Among the entries below, find the lines that hold the word "queue" and report them.

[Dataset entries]
-*-

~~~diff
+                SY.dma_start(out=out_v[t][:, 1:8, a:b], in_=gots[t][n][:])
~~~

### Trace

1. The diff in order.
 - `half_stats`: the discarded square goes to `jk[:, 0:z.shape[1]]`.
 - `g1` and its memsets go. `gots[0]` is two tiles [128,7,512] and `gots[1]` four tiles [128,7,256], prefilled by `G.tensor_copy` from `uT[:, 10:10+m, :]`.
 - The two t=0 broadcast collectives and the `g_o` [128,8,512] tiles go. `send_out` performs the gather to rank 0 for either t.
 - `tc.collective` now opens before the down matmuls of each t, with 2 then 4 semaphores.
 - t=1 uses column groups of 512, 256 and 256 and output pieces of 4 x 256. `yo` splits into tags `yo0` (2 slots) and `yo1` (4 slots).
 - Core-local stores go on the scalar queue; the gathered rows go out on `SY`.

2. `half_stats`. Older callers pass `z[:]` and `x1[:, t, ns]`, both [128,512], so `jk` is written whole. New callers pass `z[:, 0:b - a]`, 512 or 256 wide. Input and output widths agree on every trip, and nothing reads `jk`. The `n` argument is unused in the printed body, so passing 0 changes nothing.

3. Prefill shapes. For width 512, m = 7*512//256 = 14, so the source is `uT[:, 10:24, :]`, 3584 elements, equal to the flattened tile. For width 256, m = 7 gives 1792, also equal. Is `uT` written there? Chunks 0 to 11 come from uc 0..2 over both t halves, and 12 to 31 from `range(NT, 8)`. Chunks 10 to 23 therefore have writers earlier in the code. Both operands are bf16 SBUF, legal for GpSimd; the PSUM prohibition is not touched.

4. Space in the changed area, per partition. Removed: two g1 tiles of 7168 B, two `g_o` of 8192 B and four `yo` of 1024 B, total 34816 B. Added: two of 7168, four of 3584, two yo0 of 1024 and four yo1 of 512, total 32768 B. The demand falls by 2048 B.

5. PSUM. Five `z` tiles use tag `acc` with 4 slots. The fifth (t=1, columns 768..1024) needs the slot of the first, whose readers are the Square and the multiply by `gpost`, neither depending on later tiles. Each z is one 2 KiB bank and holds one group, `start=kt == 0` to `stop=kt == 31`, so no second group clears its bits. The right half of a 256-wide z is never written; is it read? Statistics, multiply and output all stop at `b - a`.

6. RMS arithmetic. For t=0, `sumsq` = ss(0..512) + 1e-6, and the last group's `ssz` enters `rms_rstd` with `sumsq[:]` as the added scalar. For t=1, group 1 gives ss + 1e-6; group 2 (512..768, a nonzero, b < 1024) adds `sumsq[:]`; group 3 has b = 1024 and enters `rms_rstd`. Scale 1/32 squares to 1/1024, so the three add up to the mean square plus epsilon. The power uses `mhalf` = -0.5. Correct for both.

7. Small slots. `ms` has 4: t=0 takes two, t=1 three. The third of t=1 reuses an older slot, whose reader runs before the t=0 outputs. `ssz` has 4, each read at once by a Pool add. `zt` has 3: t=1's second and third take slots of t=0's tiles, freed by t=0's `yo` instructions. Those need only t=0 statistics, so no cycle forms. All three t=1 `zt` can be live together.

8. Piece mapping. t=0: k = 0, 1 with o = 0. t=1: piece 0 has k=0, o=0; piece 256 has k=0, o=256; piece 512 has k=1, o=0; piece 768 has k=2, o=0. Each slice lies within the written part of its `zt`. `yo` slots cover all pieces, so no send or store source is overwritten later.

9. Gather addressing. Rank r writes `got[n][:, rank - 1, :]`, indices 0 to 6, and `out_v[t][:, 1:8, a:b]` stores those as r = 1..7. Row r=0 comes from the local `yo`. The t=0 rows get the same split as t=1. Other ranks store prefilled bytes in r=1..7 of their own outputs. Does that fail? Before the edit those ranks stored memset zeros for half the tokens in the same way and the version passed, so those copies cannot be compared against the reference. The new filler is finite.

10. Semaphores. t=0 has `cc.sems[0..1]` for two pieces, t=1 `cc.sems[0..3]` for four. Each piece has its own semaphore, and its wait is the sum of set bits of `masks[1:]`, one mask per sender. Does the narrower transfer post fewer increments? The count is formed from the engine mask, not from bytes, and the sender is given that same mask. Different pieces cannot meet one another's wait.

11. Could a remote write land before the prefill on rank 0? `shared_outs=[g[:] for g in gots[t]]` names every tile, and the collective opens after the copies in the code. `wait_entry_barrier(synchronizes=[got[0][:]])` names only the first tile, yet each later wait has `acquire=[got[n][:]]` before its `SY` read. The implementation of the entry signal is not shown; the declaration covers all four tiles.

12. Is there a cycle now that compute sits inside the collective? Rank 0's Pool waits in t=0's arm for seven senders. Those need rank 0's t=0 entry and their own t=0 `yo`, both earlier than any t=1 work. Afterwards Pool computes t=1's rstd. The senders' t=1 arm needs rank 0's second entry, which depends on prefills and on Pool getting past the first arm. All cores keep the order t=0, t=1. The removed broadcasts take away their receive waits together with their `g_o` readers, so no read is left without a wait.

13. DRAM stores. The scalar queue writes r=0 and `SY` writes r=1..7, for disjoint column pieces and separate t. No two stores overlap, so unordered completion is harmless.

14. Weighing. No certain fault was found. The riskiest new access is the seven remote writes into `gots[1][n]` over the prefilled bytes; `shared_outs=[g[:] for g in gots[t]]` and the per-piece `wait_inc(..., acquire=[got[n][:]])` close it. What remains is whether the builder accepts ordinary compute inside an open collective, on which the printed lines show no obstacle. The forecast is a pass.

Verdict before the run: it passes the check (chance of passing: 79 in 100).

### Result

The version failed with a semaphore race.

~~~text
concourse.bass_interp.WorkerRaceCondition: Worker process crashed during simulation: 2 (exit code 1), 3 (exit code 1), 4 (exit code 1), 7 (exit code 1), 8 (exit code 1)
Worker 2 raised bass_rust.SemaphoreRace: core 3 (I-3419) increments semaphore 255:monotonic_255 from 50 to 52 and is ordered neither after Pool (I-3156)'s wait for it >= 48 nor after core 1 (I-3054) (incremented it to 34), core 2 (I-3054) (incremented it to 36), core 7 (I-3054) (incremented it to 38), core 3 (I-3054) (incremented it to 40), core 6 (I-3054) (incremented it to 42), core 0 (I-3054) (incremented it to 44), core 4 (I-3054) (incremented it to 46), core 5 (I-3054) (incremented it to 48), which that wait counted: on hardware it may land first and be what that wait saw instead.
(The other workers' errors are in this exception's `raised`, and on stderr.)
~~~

-*-

Solution to this task:
 - Core-local stores go on the scalar queue; the gathered rows go out on `SY`.
13. DRAM stores. The scalar queue writes r=0 and `SY` writes r=1..7, for disjoint column pieces and separate t. No two stores overlap, so unordered completion is harmless.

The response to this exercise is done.